Task details: Tally the lines of these entries that include "faster"; respond with only that tally.

━━━ Data to examine ━━━

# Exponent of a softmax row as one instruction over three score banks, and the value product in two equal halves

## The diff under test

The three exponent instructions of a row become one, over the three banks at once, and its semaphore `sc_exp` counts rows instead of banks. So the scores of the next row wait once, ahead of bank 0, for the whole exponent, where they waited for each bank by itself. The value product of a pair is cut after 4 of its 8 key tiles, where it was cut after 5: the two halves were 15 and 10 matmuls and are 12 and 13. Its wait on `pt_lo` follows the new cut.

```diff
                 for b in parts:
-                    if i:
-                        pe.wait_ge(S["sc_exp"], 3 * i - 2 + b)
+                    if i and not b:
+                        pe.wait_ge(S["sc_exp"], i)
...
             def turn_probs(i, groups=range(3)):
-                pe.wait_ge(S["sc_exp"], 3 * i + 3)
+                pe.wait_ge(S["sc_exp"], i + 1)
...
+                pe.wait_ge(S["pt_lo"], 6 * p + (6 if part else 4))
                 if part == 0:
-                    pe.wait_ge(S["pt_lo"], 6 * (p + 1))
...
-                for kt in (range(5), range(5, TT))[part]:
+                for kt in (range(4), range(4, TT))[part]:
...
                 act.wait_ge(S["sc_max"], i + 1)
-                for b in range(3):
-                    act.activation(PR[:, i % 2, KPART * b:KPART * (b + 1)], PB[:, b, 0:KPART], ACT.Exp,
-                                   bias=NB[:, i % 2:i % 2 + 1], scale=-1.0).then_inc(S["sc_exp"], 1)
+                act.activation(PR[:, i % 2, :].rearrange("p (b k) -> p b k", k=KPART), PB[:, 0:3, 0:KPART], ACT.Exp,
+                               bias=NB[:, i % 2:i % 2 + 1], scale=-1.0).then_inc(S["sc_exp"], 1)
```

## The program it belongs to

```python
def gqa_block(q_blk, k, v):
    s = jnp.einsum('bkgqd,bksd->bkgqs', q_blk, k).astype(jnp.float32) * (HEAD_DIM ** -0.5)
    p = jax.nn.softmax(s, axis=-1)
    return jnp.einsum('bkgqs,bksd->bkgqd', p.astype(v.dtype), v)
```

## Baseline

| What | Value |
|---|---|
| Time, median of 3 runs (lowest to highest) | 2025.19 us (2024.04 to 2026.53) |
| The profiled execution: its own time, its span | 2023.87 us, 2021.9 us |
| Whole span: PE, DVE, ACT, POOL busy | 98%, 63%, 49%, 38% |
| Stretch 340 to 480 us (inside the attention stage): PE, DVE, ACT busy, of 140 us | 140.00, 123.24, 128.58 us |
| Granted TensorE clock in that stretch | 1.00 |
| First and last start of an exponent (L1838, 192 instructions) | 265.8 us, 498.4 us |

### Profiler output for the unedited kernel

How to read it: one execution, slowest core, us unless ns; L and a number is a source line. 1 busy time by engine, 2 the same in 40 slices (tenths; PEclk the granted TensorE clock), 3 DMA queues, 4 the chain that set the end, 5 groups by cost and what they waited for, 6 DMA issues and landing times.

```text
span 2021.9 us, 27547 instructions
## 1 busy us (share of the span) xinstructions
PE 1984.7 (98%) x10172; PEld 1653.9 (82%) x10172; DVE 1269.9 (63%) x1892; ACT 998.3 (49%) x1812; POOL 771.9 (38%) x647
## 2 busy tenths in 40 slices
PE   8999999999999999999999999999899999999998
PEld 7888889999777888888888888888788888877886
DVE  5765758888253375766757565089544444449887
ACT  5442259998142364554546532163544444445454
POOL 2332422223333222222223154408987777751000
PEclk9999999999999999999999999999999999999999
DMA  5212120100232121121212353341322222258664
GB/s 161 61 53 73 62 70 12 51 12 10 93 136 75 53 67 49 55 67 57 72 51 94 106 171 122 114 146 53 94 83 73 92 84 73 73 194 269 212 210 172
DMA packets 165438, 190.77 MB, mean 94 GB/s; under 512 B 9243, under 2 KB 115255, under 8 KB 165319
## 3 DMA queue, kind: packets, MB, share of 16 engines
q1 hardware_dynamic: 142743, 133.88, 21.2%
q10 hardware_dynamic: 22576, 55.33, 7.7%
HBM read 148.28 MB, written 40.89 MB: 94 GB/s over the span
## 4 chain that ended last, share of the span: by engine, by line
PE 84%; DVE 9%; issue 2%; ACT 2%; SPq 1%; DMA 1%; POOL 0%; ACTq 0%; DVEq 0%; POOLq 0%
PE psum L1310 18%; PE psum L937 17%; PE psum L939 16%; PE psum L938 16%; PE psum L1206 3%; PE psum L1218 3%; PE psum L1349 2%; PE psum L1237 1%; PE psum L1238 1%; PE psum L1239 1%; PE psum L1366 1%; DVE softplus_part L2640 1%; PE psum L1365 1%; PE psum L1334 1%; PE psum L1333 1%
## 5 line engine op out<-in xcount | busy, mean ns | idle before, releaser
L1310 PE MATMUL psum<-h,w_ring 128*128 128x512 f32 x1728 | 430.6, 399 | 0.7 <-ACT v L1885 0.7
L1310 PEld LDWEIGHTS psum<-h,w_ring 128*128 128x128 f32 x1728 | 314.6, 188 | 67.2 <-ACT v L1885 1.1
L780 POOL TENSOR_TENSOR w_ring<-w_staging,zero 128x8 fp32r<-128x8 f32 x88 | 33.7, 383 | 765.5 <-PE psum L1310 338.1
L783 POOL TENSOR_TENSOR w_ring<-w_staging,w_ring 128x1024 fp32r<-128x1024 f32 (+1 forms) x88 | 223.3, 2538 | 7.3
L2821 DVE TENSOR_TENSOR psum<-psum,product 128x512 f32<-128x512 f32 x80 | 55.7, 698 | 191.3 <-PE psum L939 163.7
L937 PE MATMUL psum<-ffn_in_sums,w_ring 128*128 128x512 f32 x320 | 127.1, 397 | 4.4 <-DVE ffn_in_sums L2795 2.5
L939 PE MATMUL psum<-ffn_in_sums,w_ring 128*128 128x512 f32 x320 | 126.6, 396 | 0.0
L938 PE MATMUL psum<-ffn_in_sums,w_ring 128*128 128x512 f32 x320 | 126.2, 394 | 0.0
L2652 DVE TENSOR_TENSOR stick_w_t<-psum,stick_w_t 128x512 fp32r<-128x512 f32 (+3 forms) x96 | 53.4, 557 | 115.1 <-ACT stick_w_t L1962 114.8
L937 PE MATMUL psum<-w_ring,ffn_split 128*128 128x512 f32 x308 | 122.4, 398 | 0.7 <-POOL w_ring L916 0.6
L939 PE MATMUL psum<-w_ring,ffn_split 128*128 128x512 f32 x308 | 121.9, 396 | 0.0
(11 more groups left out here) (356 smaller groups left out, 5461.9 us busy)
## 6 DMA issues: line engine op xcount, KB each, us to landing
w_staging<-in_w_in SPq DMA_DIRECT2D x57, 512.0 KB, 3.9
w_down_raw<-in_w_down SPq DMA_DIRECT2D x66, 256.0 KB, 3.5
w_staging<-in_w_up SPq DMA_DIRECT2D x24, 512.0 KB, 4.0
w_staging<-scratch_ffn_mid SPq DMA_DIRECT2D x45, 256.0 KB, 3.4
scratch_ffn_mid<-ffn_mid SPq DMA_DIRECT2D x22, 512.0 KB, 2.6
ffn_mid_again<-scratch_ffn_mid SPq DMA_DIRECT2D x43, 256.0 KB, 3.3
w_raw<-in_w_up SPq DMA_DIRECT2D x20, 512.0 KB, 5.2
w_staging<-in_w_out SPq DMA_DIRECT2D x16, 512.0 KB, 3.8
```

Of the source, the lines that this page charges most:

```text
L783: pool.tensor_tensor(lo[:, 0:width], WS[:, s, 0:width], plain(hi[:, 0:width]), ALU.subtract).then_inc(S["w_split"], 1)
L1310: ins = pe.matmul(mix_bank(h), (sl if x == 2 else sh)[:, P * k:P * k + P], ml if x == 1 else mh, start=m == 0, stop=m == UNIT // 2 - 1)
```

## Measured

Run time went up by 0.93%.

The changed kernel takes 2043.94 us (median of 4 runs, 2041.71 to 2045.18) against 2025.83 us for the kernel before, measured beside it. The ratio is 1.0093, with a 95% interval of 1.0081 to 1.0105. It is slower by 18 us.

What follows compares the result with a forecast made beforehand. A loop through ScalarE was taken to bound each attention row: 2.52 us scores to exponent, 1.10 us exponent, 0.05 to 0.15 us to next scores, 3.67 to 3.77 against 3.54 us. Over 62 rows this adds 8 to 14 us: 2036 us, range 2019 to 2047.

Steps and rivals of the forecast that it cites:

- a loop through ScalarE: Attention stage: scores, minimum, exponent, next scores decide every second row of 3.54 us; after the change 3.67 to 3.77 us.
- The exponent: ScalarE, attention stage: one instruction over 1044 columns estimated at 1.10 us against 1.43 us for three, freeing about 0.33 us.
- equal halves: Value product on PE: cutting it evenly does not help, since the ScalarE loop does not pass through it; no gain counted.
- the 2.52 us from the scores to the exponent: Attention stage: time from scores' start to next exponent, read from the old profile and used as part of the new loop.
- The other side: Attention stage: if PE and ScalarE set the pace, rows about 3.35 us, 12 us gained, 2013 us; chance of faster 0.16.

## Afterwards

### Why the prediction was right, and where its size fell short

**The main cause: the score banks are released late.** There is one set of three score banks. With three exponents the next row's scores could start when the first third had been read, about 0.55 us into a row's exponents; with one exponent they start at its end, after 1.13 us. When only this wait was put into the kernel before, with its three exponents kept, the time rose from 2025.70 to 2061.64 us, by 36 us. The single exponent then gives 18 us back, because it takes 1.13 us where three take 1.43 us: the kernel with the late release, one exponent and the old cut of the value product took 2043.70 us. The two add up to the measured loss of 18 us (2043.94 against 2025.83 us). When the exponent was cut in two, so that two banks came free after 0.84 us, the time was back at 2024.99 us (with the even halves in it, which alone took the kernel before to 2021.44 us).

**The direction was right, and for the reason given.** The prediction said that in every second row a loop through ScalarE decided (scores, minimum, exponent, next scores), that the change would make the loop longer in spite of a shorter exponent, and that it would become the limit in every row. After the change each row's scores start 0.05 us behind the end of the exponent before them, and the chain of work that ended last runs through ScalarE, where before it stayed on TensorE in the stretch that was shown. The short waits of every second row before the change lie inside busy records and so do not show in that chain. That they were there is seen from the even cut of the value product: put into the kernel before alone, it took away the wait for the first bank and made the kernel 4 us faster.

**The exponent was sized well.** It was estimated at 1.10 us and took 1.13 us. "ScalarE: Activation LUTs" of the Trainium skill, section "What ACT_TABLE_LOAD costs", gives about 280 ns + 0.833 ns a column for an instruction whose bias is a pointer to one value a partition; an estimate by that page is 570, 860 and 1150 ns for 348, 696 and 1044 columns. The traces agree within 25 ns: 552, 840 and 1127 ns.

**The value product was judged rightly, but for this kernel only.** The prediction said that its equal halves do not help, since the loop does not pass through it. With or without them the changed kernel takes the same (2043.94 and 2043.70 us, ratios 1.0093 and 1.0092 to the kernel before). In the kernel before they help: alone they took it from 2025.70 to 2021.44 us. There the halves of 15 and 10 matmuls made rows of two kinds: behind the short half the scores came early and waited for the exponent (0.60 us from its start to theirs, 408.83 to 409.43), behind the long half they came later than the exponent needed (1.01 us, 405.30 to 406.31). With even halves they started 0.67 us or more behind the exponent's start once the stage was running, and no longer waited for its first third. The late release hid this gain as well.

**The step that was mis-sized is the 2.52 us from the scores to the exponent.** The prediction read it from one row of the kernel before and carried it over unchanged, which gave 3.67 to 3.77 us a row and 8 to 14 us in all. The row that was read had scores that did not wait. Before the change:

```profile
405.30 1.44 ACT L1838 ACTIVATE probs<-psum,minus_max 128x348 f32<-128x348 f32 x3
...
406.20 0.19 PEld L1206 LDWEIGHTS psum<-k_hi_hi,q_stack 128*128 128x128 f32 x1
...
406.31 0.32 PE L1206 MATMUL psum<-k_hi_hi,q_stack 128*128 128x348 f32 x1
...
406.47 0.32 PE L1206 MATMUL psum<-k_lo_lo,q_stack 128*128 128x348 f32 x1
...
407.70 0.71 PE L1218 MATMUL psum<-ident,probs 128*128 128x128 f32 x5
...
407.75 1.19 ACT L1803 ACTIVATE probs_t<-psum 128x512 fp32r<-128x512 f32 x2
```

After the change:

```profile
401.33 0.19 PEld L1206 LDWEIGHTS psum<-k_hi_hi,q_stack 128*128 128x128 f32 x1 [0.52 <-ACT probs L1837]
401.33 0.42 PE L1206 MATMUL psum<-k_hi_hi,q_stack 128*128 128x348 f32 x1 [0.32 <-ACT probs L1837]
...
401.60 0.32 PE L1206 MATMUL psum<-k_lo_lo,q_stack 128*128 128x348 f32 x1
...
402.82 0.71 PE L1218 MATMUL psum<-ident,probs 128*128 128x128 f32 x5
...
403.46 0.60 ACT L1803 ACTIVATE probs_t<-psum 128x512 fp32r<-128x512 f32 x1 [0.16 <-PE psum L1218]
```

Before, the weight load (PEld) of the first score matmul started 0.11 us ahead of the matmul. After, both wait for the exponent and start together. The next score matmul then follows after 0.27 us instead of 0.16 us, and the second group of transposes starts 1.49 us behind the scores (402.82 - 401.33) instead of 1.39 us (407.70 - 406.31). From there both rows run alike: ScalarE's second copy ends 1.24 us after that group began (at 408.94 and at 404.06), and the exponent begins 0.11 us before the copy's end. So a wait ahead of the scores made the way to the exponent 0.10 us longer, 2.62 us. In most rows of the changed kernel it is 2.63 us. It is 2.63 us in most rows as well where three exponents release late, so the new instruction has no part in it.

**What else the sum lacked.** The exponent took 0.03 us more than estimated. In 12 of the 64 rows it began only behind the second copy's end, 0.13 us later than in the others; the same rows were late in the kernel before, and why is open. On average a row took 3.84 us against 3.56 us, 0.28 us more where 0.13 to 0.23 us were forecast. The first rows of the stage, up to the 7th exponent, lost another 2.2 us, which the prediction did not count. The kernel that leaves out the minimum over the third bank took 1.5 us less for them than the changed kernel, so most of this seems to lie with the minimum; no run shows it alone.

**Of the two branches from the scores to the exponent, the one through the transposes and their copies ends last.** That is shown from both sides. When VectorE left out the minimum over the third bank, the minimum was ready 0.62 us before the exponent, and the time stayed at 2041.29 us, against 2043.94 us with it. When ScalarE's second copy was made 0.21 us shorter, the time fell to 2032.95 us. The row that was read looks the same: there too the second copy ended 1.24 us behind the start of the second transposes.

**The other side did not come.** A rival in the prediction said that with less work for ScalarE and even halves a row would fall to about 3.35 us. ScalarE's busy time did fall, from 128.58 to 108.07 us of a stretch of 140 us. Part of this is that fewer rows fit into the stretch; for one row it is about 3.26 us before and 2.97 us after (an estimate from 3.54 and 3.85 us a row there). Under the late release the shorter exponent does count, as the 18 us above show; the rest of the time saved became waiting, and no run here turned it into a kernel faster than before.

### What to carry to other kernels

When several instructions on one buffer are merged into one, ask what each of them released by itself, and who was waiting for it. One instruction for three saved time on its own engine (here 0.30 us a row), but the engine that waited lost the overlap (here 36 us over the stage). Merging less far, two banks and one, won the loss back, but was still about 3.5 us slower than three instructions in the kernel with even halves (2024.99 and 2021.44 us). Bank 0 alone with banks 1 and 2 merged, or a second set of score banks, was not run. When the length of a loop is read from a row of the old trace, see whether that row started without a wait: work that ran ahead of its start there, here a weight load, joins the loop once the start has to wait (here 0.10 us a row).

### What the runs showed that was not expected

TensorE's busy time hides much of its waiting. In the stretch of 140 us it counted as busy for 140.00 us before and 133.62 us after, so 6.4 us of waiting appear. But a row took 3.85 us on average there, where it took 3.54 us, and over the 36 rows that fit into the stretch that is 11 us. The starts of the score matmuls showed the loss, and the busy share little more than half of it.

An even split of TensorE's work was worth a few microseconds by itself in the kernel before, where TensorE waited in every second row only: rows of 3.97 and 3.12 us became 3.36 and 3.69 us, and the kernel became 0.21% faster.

━━━

Finished exercise: 4